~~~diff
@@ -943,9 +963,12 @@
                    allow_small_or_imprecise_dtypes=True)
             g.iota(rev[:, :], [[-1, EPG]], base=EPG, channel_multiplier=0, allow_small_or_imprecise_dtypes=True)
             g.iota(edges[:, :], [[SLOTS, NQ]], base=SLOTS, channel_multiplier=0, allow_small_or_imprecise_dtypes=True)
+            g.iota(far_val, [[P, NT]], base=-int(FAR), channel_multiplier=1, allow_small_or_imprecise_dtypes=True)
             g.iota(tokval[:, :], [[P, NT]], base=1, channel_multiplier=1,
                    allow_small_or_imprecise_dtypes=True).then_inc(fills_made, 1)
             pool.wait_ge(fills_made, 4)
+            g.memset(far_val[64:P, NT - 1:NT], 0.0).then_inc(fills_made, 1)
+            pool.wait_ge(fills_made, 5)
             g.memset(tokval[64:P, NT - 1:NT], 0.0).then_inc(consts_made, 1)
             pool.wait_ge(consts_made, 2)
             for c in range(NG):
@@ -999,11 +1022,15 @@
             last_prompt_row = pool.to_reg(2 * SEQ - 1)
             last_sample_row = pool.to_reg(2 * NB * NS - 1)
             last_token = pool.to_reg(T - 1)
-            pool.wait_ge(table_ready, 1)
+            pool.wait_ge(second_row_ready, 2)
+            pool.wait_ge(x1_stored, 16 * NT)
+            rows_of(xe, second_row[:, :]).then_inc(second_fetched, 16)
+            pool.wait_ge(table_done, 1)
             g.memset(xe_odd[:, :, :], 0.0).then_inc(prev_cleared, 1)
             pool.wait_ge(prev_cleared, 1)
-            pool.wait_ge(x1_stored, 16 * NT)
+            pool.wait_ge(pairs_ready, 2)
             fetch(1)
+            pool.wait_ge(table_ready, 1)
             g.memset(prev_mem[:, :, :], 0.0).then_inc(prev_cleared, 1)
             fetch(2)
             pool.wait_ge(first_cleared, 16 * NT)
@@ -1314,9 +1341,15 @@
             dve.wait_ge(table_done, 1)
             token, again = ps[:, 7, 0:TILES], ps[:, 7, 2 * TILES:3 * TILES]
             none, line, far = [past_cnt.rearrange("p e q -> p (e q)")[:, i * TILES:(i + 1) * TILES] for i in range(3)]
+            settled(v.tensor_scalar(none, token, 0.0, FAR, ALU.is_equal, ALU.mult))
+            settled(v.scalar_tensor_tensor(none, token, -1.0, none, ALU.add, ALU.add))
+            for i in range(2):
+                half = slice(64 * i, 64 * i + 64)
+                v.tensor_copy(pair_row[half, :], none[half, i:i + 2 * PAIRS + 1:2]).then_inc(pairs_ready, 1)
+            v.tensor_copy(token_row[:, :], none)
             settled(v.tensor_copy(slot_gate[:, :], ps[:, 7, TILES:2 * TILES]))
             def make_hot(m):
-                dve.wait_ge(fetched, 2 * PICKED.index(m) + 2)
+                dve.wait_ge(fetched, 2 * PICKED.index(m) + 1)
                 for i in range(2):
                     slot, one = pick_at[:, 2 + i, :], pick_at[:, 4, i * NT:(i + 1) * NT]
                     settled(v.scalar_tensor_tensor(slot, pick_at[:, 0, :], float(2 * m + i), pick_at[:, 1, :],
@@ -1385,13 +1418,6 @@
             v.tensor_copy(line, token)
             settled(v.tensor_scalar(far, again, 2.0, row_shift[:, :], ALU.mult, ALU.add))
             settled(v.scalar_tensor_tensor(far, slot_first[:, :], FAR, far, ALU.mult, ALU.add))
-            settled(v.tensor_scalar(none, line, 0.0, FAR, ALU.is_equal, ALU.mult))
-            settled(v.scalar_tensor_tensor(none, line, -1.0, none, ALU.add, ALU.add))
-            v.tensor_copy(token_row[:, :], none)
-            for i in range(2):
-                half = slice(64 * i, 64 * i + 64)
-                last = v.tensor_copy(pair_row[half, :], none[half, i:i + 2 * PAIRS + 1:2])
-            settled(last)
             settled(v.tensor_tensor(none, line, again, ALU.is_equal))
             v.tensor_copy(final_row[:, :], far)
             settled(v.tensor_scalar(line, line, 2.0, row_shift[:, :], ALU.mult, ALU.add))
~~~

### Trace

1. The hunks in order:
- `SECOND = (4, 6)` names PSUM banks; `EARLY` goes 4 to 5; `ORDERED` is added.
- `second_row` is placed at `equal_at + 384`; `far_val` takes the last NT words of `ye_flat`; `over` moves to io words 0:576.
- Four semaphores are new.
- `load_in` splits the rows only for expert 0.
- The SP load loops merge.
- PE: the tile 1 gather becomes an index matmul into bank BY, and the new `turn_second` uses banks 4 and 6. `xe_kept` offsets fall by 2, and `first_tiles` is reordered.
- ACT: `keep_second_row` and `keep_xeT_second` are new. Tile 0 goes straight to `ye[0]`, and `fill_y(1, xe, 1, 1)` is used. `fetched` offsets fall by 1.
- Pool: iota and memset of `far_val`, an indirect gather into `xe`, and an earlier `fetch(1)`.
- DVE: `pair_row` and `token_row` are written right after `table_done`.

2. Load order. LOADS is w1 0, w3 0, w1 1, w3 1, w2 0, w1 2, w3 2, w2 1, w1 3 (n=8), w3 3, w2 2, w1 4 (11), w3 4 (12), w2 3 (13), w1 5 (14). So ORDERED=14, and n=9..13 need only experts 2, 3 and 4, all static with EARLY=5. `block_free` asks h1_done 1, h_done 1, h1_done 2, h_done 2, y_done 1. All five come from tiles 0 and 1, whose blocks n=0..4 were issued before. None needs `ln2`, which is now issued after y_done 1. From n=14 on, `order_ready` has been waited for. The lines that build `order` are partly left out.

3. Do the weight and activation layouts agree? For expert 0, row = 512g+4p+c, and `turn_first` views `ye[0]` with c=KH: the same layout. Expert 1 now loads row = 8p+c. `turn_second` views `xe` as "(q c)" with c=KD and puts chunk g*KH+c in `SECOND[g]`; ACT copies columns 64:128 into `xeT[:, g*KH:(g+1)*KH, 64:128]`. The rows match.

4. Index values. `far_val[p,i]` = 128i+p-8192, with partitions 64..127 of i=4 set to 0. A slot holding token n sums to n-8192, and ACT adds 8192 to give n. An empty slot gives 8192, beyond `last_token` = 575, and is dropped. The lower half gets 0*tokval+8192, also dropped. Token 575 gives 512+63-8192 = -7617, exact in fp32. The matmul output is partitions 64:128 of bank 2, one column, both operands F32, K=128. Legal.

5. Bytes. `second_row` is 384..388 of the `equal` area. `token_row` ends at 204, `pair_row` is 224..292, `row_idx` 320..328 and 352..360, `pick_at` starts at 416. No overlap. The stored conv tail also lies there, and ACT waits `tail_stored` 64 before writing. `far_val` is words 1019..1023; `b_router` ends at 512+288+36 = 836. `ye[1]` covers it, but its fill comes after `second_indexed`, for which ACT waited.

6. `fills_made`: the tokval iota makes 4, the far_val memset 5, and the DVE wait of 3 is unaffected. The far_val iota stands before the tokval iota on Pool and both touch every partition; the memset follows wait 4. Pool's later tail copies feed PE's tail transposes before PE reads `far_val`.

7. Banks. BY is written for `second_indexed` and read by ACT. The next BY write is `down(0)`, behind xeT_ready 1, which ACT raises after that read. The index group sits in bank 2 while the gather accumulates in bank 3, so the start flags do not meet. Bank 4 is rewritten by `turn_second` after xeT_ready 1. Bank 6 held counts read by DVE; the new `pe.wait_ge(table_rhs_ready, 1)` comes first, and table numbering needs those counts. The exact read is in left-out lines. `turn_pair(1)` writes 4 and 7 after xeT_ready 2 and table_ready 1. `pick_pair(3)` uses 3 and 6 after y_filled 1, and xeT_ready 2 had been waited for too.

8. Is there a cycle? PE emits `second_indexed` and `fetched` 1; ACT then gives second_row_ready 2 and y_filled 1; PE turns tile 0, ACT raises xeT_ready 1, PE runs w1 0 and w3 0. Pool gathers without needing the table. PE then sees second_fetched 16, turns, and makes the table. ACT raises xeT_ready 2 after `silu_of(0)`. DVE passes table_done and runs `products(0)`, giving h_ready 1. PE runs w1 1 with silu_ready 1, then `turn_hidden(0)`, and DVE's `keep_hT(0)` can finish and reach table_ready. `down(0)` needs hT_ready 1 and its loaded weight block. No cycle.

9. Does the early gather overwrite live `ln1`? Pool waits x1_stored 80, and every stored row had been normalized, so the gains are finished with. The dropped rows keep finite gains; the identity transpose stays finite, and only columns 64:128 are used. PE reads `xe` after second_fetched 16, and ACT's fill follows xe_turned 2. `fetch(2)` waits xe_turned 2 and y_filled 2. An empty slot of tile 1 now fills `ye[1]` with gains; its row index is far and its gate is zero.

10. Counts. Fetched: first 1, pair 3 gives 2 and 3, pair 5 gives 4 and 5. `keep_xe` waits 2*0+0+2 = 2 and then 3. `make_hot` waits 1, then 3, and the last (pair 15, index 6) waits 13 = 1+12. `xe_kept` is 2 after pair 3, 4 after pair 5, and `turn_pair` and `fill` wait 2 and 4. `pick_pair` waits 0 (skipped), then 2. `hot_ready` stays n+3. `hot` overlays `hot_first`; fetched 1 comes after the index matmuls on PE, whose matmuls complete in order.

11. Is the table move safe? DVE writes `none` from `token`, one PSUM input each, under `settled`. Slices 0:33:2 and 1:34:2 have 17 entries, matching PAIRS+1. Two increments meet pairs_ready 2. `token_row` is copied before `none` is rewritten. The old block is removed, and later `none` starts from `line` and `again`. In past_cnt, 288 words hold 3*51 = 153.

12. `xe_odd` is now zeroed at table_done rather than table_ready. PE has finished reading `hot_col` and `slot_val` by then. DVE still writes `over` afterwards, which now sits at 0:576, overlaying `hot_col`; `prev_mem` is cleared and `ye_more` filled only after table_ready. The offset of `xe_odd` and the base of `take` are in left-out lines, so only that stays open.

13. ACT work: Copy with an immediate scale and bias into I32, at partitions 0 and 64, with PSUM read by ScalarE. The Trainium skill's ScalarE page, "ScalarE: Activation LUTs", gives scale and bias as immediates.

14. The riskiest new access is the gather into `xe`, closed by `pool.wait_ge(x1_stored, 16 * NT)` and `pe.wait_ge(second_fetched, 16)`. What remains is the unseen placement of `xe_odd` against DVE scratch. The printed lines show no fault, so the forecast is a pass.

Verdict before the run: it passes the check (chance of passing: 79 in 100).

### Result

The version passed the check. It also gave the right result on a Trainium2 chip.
━━━━━━━━━━━━━━━━
#### TASK DIRECTIONS:
Within the material above, how many lines include the string "from"? Give only the number.

#### THE COMPLETED TASK:
2